Problem description - In the data below, find the line containing "quarter_add(q, y, i)", then set down that line and every later line up to and including the line containing "- The prologue", exactly.

Extracted data -
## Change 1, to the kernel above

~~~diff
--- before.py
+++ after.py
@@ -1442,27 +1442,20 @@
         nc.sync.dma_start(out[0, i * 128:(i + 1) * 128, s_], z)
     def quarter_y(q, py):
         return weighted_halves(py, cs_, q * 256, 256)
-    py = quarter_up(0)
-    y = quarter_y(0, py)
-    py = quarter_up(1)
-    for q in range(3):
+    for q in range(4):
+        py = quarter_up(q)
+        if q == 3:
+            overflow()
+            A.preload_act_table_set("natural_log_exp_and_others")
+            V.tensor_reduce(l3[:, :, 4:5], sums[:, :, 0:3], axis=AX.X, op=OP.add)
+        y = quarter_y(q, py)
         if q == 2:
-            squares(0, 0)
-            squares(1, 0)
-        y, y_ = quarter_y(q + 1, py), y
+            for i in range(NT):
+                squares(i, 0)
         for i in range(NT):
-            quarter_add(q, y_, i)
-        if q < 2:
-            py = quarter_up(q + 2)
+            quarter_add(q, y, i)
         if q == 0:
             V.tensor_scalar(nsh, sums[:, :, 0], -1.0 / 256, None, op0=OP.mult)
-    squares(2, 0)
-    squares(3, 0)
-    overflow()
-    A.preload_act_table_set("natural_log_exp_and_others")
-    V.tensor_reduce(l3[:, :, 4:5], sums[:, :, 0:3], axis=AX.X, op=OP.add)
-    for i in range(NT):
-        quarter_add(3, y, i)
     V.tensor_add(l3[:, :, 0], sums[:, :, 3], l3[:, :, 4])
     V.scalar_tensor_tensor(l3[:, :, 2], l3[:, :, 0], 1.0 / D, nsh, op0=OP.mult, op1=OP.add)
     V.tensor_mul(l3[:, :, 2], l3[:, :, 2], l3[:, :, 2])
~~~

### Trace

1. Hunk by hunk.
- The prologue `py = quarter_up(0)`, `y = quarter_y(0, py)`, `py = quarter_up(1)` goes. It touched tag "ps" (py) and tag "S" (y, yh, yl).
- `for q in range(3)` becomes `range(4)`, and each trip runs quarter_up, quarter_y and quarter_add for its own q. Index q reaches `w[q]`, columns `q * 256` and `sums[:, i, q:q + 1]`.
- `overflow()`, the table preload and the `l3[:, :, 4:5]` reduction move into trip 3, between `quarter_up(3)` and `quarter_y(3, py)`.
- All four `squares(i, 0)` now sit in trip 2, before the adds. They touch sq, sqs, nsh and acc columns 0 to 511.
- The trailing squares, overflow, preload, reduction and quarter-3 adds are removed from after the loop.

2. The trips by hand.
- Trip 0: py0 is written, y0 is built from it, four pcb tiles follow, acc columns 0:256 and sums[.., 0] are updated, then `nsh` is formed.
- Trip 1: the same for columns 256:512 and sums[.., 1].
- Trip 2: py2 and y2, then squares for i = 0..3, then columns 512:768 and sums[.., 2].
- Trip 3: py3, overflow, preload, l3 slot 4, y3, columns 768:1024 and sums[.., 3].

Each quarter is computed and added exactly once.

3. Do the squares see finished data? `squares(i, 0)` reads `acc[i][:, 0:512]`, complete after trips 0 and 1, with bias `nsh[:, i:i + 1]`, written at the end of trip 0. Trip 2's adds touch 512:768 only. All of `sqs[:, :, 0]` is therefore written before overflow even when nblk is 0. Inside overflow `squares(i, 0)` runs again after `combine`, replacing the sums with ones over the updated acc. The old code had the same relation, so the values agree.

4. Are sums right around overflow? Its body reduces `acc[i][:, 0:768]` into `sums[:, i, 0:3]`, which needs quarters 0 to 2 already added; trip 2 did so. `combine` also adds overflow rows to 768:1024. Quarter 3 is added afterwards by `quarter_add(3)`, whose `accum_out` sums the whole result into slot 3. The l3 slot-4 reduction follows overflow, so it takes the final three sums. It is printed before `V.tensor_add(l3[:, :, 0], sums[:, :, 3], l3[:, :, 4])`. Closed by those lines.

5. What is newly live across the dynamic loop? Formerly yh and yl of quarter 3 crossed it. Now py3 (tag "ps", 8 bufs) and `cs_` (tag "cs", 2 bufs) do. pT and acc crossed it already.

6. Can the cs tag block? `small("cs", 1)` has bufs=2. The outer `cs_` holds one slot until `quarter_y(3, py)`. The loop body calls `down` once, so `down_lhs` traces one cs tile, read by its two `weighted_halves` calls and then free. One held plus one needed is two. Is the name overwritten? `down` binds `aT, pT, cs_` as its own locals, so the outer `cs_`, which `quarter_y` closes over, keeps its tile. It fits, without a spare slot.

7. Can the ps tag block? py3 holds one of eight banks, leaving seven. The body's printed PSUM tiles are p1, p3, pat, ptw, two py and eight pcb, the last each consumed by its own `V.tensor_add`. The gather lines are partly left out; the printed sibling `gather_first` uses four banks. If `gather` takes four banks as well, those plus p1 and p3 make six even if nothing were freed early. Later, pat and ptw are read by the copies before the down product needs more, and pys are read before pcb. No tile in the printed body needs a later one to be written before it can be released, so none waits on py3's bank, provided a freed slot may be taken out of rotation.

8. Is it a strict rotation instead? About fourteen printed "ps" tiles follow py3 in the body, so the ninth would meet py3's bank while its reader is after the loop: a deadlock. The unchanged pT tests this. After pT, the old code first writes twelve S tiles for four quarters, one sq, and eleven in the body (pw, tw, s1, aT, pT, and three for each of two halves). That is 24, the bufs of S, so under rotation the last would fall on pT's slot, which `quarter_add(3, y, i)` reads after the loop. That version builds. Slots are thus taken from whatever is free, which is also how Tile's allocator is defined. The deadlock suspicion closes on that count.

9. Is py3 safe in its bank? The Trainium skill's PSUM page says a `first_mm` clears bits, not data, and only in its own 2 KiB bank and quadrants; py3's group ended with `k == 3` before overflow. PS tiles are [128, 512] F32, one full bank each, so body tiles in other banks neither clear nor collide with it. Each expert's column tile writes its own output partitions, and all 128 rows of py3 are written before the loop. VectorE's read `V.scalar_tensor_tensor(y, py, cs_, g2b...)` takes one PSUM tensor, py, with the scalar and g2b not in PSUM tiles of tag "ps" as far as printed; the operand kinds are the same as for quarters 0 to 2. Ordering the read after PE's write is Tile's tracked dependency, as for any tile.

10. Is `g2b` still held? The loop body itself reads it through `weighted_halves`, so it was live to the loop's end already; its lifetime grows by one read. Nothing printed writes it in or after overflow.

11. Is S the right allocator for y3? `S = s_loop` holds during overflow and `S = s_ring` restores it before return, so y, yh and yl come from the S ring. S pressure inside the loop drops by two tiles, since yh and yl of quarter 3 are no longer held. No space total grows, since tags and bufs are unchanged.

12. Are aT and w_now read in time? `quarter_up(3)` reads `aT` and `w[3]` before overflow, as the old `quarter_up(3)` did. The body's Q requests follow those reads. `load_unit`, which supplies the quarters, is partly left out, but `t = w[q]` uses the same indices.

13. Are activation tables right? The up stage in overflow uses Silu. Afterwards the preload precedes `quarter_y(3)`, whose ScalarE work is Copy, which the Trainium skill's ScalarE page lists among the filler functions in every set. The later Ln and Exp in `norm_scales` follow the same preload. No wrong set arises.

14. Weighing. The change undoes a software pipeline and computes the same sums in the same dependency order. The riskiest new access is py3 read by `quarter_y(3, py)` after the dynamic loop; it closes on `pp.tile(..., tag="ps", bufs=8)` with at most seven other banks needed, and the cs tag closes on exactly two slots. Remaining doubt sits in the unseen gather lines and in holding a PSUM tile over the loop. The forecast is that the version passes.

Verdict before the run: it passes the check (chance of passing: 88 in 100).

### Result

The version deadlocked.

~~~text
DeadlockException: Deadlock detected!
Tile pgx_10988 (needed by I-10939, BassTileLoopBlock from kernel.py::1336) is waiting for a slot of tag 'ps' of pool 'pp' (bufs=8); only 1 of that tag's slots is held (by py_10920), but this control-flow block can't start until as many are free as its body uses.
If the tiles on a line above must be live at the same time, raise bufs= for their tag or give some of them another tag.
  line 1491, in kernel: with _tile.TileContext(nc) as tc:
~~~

Result of the task -
+            quarter_add(q, y, i)
         if q == 0:
             V.tensor_scalar(nsh, sums[:, :, 0], -1.0 / 256, None, op0=OP.mult)
-    squares(2, 0)
-    squares(3, 0)
-    overflow()
-    A.preload_act_table_set("natural_log_exp_and_others")
-    V.tensor_reduce(l3[:, :, 4:5], sums[:, :, 0:3], axis=AX.X, op=OP.add)
-    for i in range(NT):
-        quarter_add(3, y, i)
     V.tensor_add(l3[:, :, 0], sums[:, :, 3], l3[:, :, 4])
     V.scalar_tensor_tensor(l3[:, :, 2], l3[:, :, 0], 1.0 / D, nsh, op0=OP.mult, op1=OP.add)
     V.tensor_mul(l3[:, :, 2], l3[:, :, 2], l3[:, :, 2])
~~~

### Trace

1. Hunk by hunk.
- The prologue `py = quarter_up(0)`, `y = quarter_y(0, py)`, `py = quarter_up(1)` goes. It touched tag "ps" (py) and tag "S" (y, yh, yl).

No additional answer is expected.